Start of Records for the exercise
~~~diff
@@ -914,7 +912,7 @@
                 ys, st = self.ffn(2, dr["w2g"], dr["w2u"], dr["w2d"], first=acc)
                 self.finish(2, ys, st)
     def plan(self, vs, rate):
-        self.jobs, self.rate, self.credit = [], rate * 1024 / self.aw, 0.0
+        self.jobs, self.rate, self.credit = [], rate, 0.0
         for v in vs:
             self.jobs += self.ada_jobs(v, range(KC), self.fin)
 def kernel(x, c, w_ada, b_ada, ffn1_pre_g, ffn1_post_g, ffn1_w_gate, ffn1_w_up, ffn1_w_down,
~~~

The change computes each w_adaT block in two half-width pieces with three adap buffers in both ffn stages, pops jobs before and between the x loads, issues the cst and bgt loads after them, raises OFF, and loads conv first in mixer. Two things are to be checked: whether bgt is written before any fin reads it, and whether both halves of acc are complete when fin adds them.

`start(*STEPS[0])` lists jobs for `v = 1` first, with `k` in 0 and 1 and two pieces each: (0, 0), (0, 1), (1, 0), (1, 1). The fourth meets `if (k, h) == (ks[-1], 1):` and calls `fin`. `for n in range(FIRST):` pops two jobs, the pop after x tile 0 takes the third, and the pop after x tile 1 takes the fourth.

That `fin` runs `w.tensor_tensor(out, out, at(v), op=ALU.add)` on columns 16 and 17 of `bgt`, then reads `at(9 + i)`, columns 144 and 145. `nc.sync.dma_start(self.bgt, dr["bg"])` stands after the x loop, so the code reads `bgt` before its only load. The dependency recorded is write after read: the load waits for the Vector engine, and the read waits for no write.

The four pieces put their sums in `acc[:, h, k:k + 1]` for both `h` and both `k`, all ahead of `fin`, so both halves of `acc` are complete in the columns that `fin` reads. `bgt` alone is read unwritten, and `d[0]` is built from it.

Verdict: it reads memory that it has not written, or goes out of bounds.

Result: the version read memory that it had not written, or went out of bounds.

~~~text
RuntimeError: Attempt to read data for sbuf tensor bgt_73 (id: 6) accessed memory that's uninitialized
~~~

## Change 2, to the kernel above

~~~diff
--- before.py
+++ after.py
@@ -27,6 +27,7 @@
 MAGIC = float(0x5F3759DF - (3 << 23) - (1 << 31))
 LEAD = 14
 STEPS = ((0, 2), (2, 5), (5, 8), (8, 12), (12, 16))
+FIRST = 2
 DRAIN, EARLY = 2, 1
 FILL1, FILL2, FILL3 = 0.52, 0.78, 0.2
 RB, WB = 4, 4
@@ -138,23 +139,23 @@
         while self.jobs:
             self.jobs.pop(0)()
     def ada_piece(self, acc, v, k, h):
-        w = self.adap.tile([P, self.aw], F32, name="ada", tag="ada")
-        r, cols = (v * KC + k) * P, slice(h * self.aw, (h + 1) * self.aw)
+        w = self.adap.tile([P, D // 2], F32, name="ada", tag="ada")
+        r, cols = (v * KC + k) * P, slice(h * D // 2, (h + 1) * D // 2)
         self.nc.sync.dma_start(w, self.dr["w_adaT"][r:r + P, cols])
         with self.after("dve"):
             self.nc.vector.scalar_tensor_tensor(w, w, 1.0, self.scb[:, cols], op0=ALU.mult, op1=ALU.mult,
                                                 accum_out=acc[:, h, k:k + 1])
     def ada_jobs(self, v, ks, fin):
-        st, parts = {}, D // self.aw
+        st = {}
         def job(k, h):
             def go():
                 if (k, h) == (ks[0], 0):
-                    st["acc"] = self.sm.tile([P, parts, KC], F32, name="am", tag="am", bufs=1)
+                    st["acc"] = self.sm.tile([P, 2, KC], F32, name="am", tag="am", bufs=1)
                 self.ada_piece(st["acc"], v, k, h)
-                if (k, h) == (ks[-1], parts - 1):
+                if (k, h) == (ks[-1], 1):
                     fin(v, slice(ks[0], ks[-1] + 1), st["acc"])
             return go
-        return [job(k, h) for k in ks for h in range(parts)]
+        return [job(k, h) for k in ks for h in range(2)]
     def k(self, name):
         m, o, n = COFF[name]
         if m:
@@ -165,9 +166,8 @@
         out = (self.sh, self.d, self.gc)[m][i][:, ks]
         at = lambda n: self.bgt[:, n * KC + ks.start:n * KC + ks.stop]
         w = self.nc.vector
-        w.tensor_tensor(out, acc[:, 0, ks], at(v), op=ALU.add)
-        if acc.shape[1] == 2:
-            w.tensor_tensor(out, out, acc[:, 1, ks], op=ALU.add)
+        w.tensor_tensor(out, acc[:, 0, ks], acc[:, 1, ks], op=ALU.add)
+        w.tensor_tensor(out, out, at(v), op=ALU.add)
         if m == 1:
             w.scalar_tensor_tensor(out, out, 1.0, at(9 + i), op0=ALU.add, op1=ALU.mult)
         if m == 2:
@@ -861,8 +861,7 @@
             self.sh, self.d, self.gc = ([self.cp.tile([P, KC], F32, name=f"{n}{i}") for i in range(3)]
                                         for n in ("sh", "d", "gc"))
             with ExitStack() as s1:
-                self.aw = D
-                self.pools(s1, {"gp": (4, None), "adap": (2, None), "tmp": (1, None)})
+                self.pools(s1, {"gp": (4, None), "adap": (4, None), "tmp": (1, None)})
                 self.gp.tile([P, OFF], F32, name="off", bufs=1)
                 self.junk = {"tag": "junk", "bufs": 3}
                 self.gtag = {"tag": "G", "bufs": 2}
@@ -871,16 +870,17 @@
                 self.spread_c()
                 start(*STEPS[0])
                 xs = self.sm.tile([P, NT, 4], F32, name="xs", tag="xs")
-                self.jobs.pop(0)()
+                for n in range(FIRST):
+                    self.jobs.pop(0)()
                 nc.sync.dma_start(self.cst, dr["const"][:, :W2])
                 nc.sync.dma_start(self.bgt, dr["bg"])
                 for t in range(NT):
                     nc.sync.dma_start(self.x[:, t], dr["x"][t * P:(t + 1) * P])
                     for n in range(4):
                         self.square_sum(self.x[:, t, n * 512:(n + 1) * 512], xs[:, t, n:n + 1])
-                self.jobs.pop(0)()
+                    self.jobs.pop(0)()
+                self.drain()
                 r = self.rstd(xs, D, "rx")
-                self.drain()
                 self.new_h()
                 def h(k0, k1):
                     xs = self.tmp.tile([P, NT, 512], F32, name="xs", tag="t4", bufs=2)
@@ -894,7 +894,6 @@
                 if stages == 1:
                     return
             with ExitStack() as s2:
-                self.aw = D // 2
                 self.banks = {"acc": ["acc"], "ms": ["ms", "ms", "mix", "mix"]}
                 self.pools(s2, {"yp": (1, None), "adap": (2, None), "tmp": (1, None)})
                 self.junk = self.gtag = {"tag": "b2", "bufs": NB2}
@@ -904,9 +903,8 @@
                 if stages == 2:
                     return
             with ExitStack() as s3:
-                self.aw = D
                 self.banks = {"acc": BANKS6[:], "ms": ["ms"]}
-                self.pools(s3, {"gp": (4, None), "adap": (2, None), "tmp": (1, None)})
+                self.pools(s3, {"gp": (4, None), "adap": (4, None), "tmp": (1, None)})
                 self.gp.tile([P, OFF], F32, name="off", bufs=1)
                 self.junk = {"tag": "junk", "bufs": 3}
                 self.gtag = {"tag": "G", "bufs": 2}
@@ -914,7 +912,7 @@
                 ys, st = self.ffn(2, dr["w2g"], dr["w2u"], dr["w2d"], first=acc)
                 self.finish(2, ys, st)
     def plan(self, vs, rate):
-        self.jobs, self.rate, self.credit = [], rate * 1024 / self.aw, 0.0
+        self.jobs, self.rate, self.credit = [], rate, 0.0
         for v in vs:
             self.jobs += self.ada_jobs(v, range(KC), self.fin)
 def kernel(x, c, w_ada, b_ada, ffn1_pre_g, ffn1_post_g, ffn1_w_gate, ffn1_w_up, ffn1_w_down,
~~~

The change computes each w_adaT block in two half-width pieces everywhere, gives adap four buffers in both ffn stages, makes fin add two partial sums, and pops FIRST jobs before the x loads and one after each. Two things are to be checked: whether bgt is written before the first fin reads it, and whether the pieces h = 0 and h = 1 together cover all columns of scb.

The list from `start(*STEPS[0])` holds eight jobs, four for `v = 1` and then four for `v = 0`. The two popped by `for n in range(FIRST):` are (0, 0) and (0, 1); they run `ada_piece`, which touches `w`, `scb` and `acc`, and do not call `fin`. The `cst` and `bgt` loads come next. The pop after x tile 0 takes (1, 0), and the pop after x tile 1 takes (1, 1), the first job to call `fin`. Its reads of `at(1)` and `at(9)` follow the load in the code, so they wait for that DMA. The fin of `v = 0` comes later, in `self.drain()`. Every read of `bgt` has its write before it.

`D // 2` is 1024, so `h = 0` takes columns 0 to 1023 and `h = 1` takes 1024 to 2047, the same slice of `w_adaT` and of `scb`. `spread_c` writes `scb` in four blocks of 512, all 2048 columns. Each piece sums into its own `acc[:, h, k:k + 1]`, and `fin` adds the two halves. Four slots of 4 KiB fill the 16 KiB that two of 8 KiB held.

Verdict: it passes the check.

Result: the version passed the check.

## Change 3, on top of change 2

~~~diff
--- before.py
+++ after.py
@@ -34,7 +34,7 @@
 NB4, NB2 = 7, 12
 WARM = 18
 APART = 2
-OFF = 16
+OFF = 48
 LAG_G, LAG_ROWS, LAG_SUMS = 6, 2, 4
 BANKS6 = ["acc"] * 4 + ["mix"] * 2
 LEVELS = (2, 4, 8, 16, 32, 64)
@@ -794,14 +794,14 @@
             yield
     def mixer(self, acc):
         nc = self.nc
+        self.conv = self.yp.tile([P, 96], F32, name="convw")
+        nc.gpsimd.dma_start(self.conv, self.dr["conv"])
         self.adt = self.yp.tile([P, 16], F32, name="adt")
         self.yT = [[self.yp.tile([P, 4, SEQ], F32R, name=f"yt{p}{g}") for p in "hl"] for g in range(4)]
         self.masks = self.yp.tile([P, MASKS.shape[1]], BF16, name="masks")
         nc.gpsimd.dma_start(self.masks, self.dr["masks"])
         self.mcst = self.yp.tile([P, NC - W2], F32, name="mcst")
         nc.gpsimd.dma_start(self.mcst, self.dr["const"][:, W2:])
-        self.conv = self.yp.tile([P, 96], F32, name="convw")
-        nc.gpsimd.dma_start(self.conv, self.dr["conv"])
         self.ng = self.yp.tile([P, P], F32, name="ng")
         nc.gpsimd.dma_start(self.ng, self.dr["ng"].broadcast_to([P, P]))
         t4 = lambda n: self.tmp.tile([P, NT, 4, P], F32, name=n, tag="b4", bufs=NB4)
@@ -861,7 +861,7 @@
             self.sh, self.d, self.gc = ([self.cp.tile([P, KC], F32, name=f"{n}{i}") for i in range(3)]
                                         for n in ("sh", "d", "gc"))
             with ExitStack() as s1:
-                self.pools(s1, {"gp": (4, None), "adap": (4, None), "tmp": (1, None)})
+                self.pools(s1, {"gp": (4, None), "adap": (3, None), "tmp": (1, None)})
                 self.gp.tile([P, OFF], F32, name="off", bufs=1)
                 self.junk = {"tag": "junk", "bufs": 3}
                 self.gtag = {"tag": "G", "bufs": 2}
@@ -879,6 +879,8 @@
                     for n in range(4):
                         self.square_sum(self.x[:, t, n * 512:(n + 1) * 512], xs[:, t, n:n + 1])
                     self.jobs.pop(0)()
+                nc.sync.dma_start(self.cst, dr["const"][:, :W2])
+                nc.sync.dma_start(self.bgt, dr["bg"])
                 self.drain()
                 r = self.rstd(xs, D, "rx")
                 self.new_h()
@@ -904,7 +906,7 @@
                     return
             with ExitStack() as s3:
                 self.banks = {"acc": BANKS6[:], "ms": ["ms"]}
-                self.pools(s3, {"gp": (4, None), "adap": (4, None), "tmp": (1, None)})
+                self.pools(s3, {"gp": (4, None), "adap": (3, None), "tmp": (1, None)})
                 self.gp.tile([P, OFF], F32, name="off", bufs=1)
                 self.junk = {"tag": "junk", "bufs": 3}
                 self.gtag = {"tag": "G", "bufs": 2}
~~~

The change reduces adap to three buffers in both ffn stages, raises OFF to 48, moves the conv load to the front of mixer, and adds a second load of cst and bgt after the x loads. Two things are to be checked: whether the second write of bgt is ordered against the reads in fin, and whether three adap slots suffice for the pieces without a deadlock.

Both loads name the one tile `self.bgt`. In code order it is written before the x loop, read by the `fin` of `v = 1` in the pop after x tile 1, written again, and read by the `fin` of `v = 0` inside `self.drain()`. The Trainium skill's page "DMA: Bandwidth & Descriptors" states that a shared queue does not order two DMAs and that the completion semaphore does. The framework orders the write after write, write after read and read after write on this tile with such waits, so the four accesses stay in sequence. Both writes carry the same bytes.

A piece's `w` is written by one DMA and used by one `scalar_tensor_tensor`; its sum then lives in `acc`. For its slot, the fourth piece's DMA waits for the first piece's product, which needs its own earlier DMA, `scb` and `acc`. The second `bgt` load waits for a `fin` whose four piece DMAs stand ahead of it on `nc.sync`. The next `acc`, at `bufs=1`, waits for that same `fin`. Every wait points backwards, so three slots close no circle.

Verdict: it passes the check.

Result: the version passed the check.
End of Records for the exercise
To do
Show every line above in which the word "memory" occurs.

Your solution
Verdict: it reads memory that it has not written, or goes out of bounds.
Result: the version read memory that it had not written, or went out of bounds.
RuntimeError: Attempt to read data for sbuf tensor bgt_73 (id: 6) accessed memory that's uninitialized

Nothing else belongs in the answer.